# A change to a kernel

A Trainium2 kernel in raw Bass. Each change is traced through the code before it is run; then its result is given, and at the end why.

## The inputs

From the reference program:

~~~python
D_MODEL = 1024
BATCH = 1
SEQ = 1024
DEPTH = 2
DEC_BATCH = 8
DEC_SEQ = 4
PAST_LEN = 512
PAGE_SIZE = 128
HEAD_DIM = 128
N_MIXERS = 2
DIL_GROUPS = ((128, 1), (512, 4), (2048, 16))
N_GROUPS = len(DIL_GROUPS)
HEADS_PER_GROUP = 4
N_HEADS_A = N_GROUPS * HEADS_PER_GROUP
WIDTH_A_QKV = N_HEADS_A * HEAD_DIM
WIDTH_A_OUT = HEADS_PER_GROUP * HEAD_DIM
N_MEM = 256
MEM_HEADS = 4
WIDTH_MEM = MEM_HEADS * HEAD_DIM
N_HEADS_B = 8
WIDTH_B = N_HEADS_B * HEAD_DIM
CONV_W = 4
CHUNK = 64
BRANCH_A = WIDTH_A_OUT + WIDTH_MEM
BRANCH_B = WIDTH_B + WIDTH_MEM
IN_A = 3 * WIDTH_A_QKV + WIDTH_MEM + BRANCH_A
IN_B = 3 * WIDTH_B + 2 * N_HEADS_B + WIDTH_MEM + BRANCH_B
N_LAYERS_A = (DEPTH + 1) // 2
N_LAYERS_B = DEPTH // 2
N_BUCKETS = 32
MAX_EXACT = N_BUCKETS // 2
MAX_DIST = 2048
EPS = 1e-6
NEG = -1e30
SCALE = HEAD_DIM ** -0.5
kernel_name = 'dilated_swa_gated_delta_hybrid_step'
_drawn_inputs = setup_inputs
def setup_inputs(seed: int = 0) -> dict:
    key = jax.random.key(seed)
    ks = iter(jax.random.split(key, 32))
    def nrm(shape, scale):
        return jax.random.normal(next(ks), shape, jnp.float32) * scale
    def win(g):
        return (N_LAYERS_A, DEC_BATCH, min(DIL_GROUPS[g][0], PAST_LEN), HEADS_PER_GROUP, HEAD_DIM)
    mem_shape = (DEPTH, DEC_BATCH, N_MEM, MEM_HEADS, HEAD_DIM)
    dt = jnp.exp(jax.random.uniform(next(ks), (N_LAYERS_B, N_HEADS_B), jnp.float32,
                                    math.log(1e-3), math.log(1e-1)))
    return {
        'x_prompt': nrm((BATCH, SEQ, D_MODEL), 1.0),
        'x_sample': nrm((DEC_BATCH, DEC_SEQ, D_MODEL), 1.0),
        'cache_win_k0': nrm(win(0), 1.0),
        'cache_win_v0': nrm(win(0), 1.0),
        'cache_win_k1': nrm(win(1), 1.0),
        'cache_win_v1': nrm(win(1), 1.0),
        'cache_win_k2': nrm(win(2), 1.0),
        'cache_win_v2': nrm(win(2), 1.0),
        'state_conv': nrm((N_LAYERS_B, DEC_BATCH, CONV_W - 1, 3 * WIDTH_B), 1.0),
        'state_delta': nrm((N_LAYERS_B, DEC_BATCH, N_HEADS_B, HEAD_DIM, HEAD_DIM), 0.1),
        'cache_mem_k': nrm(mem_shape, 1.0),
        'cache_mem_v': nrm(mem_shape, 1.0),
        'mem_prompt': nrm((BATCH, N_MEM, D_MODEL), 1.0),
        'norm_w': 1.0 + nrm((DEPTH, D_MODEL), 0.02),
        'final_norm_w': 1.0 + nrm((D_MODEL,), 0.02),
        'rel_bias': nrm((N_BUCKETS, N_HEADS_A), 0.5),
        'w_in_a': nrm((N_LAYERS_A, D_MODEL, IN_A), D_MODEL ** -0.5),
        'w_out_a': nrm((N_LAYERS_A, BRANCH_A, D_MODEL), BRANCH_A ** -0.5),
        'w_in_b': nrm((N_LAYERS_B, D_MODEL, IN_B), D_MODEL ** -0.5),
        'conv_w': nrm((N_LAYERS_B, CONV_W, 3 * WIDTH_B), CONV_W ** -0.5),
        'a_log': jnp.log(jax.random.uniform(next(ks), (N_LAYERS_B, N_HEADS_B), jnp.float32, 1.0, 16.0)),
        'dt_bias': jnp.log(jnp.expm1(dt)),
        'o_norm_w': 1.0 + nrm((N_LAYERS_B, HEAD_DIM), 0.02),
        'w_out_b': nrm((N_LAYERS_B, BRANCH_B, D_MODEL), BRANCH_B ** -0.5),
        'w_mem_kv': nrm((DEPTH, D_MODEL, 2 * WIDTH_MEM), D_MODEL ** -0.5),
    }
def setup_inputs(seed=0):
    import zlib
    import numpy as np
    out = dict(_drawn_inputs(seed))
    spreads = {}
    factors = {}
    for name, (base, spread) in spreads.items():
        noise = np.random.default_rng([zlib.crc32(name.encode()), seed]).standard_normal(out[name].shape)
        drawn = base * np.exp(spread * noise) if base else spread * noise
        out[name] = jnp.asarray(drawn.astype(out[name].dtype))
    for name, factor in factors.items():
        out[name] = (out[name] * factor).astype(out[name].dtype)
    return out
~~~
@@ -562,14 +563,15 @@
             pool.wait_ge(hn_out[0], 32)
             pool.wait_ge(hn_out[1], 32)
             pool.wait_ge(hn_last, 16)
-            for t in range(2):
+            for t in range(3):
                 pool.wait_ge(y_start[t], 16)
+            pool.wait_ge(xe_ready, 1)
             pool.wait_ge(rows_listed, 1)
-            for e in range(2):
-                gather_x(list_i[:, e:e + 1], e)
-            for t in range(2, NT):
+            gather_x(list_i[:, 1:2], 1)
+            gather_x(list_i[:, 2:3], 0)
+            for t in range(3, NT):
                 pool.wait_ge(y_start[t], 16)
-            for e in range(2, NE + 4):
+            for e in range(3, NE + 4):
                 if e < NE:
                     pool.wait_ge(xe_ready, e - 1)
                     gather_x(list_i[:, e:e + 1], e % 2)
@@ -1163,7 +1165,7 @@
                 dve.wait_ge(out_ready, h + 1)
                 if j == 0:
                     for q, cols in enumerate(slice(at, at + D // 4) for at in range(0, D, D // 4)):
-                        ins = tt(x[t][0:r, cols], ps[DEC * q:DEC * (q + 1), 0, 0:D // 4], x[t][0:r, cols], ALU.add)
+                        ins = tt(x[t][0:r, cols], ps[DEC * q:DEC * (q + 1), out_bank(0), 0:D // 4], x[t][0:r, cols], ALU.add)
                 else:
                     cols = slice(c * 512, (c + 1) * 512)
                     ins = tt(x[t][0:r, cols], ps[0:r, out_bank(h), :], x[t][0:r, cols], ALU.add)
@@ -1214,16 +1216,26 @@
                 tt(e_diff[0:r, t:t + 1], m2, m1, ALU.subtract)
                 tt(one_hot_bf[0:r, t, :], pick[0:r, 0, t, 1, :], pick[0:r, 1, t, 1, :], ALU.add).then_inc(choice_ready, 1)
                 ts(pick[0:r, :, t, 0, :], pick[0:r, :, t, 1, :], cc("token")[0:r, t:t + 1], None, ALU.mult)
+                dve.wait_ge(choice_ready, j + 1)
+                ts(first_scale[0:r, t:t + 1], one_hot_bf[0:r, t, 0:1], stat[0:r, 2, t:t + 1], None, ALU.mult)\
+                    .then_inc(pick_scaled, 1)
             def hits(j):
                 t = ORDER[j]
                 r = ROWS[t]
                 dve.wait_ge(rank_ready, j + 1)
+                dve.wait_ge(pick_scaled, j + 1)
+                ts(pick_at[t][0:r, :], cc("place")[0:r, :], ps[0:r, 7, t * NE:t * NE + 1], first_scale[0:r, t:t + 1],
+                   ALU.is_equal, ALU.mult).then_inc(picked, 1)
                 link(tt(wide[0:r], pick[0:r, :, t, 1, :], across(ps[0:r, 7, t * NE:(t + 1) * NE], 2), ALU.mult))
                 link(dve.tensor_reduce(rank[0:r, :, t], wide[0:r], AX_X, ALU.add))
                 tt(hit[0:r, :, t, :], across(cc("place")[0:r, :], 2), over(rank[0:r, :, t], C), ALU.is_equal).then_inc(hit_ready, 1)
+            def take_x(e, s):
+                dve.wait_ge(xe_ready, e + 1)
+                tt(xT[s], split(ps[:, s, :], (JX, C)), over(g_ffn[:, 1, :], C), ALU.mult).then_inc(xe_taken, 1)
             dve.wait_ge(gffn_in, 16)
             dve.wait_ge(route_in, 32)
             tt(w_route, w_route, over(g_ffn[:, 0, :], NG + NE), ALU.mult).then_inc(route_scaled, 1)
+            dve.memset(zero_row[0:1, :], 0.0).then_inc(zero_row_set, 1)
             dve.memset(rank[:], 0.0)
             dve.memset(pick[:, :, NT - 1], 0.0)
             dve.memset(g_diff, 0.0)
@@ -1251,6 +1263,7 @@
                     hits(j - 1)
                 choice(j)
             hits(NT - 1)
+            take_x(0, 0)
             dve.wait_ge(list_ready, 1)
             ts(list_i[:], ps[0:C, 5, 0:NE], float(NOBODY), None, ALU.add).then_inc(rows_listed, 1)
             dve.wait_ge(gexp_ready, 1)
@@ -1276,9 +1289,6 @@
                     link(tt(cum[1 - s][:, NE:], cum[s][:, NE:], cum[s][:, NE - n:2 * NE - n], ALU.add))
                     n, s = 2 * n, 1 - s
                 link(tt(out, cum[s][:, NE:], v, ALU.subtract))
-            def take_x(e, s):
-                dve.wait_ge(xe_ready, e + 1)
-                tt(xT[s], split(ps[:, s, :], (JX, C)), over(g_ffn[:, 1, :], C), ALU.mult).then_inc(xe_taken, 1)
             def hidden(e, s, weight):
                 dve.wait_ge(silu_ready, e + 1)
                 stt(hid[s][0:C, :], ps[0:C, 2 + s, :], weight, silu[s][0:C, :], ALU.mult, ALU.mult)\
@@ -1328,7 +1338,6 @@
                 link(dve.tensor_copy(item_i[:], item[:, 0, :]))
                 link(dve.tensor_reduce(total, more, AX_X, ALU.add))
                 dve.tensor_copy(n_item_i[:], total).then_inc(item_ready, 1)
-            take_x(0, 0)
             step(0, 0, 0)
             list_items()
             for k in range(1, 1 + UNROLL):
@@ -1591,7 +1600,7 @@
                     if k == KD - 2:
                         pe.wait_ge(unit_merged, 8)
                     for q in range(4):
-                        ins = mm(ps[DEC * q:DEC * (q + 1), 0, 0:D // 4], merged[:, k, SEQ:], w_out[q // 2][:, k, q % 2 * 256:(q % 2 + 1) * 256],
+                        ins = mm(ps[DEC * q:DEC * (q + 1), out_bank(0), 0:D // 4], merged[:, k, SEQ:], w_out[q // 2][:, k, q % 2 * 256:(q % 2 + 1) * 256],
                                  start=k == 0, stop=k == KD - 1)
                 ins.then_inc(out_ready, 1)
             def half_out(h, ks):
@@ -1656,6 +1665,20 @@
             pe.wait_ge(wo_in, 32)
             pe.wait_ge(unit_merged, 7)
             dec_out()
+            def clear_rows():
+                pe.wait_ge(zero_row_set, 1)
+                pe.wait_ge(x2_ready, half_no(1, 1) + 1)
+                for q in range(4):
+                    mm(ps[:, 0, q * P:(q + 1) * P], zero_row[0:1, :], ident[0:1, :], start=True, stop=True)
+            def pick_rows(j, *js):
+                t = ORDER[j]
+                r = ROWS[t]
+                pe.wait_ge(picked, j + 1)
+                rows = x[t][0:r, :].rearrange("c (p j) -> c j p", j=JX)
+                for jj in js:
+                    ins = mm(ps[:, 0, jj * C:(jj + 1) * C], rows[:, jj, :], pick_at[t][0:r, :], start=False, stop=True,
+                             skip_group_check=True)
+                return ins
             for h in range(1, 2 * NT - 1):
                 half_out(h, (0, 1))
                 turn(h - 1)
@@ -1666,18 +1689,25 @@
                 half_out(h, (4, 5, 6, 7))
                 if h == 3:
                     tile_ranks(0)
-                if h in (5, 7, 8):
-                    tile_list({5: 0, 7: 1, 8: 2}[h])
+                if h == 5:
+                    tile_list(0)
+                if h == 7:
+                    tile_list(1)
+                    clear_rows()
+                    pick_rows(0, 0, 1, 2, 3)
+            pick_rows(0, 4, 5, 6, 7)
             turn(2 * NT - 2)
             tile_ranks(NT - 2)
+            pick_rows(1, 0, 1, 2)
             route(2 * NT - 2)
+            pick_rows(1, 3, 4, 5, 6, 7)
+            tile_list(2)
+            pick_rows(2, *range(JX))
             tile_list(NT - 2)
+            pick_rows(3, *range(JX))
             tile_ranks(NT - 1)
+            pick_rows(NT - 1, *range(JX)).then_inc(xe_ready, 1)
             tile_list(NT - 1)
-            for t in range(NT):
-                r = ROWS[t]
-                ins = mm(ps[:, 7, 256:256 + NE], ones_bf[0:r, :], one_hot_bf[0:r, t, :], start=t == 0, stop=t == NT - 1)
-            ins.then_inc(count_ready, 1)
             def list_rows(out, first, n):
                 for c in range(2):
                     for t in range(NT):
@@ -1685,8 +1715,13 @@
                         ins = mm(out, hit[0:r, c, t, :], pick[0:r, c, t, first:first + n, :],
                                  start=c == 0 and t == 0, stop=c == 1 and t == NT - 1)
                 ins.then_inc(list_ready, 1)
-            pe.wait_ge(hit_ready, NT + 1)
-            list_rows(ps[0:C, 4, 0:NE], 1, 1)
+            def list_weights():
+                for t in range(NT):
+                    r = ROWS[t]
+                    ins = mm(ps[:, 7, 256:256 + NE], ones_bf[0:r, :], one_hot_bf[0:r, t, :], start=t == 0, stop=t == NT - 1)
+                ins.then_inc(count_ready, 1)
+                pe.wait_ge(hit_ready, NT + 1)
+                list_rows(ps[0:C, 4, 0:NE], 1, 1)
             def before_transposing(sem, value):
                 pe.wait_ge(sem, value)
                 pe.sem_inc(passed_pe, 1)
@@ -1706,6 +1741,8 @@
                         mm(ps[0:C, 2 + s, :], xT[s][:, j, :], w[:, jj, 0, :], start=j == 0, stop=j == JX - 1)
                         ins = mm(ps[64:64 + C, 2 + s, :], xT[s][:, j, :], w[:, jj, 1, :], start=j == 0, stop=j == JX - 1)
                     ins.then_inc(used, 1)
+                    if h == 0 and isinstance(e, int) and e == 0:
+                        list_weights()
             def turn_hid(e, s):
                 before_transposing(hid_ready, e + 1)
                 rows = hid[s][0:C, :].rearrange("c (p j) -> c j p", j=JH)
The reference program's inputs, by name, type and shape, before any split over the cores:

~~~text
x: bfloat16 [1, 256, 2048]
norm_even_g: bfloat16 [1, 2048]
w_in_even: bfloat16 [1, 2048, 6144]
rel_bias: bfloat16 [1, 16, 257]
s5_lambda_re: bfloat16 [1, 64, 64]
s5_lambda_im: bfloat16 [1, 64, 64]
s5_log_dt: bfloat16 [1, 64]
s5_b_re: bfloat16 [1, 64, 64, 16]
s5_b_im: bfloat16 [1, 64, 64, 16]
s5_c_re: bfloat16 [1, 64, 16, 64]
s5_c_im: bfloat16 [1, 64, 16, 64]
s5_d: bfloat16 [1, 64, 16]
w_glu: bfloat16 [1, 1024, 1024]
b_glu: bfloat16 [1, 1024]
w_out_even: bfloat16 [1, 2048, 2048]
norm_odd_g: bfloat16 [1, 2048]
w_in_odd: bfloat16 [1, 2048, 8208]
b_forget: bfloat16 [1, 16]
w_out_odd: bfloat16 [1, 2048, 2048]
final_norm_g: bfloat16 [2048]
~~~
+===+
• Exercise goal:
The expected output is the lines from the one with "before_transposing(hid_ready, e +" through the end of the data, exactly as written and nothing more.

• Problem solution:
                 before_transposing(hid_ready, e + 1)
                 rows = hid[s][0:C, :].rearrange("c (p j) -> c j p", j=JH)
The reference program's inputs, by name, type and shape, before any split over the cores:

~~~text
x: bfloat16 [1, 256, 2048]
norm_even_g: bfloat16 [1, 2048]
w_in_even: bfloat16 [1, 2048, 6144]
rel_bias: bfloat16 [1, 16, 257]
s5_lambda_re: bfloat16 [1, 64, 64]
s5_lambda_im: bfloat16 [1, 64, 64]
s5_log_dt: bfloat16 [1, 64]
s5_b_re: bfloat16 [1, 64, 64, 16]
s5_b_im: bfloat16 [1, 64, 64, 16]
s5_c_re: bfloat16 [1, 64, 16, 64]
s5_c_im: bfloat16 [1, 64, 16, 64]
s5_d: bfloat16 [1, 64, 16]
w_glu: bfloat16 [1, 1024, 1024]
b_glu: bfloat16 [1, 1024]
w_out_even: bfloat16 [1, 2048, 2048]
norm_odd_g: bfloat16 [1, 2048]
w_in_odd: bfloat16 [1, 2048, 8208]
b_forget: bfloat16 [1, 16]
w_out_odd: bfloat16 [1, 2048, 2048]
final_norm_g: bfloat16 [2048]
~~~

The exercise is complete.